» **MATERIAL FOR THIS EXERCISE**:
———
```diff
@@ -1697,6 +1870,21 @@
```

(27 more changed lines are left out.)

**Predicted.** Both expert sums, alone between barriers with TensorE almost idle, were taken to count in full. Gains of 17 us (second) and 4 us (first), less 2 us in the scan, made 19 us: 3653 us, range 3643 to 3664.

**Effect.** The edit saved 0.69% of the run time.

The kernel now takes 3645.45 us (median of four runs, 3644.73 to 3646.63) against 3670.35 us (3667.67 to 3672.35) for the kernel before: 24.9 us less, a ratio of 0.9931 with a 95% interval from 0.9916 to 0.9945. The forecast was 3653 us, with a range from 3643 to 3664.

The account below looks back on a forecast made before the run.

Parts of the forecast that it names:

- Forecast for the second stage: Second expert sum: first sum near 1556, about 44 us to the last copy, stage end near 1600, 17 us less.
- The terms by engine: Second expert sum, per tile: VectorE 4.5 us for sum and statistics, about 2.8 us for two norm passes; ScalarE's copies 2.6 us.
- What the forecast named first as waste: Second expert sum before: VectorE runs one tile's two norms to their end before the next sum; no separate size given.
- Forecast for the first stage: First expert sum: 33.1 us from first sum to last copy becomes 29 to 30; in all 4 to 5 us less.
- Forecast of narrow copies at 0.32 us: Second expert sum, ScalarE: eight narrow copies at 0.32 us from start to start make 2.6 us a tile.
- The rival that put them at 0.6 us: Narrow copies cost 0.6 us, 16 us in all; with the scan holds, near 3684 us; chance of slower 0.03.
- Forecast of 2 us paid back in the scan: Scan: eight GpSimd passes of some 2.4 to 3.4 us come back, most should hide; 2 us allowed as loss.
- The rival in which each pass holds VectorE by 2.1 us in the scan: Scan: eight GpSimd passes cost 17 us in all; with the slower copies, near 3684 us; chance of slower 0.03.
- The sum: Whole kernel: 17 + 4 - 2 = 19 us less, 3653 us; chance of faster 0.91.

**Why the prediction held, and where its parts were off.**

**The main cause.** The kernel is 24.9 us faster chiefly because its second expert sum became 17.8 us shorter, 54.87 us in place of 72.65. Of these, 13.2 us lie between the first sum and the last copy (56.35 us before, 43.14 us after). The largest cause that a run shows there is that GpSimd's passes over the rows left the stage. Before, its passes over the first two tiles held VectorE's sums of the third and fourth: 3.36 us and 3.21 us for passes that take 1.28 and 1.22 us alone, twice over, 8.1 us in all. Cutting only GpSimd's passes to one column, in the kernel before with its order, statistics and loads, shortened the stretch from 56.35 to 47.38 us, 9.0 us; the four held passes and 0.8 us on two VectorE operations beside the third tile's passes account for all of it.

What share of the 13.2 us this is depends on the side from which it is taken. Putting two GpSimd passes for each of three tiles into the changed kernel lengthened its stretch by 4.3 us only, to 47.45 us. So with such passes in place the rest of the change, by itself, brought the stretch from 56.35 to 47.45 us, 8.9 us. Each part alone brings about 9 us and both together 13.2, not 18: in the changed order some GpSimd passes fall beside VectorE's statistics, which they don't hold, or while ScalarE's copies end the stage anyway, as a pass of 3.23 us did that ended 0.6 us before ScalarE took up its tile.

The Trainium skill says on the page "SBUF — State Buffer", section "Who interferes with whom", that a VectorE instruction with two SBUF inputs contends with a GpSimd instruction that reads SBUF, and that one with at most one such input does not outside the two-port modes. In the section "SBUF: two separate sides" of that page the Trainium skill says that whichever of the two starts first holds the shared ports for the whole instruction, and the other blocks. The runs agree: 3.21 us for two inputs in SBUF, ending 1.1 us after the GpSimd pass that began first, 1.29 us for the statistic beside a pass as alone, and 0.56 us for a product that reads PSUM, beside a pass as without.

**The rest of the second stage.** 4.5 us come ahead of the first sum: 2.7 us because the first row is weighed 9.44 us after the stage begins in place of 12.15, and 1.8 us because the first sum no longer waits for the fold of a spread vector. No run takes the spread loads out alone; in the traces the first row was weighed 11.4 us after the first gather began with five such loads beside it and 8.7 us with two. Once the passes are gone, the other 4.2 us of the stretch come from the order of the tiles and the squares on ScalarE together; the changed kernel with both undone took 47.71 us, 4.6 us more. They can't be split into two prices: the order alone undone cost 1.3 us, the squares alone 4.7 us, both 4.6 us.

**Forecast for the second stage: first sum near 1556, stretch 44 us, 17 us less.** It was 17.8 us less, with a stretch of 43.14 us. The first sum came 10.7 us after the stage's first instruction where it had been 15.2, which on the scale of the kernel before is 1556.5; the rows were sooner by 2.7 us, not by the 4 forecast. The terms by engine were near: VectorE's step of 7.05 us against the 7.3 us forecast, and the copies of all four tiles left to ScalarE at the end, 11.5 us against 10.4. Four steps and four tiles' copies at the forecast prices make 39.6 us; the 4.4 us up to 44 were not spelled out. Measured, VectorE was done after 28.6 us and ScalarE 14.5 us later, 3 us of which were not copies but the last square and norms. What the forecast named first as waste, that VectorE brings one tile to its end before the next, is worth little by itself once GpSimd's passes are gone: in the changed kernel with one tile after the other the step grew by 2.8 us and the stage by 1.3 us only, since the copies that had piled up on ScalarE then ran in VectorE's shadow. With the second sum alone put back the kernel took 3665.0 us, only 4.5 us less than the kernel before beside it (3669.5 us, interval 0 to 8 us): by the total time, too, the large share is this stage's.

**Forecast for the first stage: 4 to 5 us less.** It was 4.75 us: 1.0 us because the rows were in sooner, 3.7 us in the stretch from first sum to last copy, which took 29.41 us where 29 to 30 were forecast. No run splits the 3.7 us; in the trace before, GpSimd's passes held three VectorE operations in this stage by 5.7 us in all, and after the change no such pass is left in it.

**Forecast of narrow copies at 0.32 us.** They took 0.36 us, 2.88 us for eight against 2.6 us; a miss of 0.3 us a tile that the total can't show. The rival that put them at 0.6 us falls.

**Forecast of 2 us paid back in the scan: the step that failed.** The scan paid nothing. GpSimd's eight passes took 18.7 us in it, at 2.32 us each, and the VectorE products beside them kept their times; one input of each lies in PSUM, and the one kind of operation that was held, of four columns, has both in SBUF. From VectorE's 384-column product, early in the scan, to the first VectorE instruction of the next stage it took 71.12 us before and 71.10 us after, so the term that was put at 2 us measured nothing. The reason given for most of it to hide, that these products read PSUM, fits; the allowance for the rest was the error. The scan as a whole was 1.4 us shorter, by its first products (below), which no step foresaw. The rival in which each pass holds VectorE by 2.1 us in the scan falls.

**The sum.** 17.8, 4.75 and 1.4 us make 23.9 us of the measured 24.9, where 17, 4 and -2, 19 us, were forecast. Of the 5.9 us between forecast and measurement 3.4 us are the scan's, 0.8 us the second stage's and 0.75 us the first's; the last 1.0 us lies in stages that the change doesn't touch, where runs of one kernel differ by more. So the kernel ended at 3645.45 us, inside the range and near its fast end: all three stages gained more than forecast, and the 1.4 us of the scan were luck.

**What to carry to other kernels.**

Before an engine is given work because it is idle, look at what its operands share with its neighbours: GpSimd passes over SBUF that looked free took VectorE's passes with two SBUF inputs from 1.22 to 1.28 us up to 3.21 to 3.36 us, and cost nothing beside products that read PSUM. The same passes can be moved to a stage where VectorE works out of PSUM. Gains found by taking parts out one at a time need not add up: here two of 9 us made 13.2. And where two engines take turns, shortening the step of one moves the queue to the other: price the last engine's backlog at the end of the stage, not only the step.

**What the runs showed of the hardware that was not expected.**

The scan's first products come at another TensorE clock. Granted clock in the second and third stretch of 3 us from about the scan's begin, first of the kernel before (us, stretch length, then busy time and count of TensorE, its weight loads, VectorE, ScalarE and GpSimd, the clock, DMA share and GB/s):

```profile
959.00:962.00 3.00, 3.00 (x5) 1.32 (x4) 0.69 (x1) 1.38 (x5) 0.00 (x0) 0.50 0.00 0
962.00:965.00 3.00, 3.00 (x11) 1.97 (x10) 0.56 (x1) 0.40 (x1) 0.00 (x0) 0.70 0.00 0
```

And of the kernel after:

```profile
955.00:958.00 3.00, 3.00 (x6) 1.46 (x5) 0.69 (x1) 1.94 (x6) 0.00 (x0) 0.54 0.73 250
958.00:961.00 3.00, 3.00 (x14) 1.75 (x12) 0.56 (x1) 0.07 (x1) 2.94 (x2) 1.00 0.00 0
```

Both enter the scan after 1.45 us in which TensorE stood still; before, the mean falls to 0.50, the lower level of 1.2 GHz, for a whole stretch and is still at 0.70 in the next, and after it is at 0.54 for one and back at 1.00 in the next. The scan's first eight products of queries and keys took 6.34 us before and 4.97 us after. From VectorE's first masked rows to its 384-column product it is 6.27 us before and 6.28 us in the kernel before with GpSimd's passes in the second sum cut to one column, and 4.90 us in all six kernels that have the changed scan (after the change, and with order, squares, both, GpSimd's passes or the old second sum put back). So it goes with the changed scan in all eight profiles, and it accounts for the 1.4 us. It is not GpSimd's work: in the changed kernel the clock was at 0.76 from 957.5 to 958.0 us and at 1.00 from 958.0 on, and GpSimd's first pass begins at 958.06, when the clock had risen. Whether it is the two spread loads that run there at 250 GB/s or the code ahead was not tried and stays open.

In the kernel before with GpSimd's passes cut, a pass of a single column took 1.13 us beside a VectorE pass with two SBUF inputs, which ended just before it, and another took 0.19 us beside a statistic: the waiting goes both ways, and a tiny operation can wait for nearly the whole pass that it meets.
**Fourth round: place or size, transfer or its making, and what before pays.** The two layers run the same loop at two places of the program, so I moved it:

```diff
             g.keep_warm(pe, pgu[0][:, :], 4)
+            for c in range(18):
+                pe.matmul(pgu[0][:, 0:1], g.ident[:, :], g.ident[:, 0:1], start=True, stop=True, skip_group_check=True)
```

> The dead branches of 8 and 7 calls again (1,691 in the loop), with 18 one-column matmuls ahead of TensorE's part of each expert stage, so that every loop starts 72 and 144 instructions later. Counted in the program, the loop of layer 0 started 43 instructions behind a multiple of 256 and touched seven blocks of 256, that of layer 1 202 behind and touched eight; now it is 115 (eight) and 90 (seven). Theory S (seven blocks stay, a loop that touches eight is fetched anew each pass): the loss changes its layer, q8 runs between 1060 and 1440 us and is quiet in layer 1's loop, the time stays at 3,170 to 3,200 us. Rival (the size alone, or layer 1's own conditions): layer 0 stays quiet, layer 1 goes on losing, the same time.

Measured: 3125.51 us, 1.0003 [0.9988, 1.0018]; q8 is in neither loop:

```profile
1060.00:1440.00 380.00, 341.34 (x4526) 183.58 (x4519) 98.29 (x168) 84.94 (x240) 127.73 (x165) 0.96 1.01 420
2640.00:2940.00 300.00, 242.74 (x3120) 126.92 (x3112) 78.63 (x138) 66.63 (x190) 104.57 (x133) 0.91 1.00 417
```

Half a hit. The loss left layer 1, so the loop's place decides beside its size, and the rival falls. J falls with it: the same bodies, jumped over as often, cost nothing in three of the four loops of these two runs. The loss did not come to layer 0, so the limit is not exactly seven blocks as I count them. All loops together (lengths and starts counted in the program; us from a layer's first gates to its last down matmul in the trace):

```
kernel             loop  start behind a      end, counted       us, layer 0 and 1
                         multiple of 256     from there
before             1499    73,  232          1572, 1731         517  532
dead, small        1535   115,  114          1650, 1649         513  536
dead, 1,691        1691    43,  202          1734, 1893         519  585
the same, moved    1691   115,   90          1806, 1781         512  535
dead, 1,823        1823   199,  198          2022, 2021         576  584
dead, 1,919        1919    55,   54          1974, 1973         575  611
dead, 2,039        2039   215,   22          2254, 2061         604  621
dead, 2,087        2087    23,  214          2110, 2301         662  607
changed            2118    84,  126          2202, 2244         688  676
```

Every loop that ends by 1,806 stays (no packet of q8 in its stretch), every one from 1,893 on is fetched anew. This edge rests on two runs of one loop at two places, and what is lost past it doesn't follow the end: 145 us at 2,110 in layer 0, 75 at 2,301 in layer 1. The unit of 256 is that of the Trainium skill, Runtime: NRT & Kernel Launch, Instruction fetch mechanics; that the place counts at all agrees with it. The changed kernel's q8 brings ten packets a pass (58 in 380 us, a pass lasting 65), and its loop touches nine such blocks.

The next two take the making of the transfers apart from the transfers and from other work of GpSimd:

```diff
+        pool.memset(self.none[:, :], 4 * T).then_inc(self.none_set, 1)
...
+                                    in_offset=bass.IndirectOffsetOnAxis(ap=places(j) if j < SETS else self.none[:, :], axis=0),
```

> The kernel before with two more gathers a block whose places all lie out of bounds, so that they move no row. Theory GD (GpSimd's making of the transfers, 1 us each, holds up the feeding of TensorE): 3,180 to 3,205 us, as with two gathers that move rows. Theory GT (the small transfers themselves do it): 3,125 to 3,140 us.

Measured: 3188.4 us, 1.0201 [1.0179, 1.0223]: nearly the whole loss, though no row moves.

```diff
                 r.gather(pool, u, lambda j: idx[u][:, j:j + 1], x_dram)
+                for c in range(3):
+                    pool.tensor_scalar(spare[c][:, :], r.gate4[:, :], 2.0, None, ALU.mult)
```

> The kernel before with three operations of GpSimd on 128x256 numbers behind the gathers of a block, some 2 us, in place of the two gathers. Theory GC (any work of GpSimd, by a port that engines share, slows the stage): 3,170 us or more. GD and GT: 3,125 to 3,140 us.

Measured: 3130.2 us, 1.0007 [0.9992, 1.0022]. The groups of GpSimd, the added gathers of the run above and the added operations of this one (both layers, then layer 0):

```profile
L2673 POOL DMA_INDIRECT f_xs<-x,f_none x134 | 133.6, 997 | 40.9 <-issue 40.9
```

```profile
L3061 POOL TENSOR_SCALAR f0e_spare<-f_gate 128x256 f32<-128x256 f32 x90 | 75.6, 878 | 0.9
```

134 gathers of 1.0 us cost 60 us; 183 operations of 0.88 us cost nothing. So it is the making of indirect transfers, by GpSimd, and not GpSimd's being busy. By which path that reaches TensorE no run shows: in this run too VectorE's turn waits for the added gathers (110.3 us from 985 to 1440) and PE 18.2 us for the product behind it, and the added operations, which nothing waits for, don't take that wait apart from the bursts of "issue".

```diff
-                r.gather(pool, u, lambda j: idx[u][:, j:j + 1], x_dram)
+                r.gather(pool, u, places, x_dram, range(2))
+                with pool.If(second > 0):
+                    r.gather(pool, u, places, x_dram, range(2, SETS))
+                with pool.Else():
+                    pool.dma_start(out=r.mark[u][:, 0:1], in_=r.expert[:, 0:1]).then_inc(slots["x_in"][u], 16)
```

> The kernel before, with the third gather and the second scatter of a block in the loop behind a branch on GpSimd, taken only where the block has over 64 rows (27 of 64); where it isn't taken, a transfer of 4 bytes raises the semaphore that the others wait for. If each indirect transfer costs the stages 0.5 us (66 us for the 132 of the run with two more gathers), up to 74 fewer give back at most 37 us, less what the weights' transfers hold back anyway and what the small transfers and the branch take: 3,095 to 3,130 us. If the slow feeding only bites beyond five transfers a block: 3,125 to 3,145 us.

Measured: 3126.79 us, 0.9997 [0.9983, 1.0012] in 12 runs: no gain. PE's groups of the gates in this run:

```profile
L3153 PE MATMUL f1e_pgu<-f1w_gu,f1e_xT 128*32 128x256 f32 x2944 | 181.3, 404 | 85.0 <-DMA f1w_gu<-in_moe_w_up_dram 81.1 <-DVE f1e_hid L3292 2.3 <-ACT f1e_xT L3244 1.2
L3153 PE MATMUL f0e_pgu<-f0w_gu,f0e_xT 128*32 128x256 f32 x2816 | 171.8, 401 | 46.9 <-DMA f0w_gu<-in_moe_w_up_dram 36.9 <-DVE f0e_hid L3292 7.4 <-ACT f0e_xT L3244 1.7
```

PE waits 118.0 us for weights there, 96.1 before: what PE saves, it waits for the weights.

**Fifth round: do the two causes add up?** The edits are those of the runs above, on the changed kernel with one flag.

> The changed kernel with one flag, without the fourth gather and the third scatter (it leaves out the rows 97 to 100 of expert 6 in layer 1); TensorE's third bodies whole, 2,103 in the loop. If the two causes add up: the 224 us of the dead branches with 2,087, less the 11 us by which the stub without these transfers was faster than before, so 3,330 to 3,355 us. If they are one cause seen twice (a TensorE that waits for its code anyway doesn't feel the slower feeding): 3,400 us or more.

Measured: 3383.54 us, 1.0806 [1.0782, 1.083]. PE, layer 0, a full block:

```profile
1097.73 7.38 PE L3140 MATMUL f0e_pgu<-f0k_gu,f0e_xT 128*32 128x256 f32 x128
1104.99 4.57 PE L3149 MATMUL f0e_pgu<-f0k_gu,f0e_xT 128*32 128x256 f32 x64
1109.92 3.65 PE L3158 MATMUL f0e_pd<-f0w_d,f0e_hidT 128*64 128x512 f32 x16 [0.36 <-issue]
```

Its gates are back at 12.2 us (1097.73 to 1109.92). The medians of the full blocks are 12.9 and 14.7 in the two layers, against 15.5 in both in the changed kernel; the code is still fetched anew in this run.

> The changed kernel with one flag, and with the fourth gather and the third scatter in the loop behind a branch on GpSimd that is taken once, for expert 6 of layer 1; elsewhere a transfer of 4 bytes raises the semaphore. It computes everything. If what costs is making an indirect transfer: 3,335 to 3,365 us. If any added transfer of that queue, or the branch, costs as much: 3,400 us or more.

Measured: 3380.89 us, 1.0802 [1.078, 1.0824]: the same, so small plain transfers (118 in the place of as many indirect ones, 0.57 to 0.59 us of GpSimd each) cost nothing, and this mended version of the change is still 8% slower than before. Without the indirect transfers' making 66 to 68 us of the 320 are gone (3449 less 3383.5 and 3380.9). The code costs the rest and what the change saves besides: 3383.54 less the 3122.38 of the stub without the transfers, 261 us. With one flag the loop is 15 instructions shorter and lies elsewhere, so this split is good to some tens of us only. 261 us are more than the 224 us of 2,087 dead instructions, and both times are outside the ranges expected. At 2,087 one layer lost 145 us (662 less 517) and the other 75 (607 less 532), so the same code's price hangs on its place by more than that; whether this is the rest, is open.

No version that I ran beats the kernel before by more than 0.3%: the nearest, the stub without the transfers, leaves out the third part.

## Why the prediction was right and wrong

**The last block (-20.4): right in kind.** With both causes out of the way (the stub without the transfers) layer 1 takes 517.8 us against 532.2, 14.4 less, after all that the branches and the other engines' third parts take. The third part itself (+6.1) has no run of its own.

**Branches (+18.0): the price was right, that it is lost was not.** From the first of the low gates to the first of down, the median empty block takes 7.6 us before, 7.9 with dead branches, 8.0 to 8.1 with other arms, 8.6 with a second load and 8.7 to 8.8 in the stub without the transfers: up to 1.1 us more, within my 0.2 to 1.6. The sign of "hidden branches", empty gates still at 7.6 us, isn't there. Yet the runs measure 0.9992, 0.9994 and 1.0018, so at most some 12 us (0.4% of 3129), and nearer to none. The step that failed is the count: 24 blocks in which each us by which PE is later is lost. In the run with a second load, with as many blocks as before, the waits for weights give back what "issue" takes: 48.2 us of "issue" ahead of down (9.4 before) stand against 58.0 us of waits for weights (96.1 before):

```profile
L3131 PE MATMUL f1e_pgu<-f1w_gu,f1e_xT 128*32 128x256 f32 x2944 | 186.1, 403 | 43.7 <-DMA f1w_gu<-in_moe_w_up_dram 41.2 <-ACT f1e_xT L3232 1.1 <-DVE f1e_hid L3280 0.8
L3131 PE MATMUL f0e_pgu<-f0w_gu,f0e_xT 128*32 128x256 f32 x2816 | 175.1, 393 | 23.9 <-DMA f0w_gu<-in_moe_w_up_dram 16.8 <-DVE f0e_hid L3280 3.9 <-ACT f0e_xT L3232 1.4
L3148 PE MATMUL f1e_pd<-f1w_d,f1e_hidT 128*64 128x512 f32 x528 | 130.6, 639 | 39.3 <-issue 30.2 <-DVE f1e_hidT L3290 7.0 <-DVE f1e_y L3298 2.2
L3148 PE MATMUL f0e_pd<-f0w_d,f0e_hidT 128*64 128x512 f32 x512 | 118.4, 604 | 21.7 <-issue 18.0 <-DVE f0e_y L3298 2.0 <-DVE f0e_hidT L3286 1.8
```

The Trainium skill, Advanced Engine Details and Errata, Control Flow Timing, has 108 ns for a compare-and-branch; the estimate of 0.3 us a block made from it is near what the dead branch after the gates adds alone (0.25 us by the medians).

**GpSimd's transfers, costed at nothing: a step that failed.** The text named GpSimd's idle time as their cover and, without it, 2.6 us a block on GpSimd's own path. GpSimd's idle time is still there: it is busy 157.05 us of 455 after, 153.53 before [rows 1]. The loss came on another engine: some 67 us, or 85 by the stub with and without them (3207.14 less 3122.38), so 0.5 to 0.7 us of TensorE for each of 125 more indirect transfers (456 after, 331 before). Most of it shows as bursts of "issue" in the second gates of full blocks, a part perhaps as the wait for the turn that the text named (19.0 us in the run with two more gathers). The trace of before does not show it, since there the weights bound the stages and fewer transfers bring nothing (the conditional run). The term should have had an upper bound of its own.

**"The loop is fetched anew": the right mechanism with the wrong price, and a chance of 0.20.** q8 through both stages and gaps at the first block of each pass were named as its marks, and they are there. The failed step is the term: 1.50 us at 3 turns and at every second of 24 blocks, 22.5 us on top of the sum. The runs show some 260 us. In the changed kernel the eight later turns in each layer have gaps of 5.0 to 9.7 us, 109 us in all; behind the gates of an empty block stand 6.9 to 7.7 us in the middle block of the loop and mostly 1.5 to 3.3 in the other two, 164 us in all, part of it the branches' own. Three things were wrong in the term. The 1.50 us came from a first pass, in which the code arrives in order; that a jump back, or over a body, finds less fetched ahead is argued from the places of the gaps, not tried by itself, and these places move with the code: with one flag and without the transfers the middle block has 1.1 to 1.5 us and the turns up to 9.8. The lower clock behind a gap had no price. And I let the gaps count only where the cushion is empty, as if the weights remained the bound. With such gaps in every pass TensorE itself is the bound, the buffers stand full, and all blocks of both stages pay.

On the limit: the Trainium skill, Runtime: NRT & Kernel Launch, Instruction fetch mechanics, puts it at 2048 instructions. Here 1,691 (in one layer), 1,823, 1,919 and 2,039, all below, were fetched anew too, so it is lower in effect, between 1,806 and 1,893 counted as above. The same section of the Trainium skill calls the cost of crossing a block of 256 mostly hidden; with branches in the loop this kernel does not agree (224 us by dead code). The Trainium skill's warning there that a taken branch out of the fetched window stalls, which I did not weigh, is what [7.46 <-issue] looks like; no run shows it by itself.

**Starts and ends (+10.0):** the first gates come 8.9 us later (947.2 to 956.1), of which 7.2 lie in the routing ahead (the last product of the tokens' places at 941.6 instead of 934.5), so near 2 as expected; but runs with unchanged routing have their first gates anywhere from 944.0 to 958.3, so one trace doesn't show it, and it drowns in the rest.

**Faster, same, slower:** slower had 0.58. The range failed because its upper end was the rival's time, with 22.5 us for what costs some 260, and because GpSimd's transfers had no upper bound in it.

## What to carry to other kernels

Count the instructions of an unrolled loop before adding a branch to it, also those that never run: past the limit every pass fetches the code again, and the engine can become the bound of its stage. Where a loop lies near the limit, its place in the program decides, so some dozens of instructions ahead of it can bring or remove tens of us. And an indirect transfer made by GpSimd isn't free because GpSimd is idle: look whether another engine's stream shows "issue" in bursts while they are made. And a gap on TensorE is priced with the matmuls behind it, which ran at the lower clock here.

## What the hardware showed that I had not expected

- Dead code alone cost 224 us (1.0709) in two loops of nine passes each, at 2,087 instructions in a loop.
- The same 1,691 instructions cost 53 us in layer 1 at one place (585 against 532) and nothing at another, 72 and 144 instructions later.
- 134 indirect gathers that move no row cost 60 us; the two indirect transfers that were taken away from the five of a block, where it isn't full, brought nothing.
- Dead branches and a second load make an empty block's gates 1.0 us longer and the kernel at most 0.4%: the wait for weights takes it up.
———
» **WORK TO BE COMPLETED**: Write down again, exactly as given, only the lines above that fall from the line with "the run time." to the line with "- Forecast for the second", inclusive.

» **REPLY**:
**Effect.** The edit saved 0.69% of the run time.

The kernel now takes 3645.45 us (median of four runs, 3644.73 to 3646.63) against 3670.35 us (3667.67 to 3672.35) for the kernel before: 24.9 us less, a ratio of 0.9931 with a 95% interval from 0.9916 to 0.9945. The forecast was 3653 us, with a range from 3643 to 3664.

The account below looks back on a forecast made before the run.

Parts of the forecast that it names:

- Forecast for the second stage: Second expert sum: first sum near 1556, about 44 us to the last copy, stage end near 1600, 17 us less.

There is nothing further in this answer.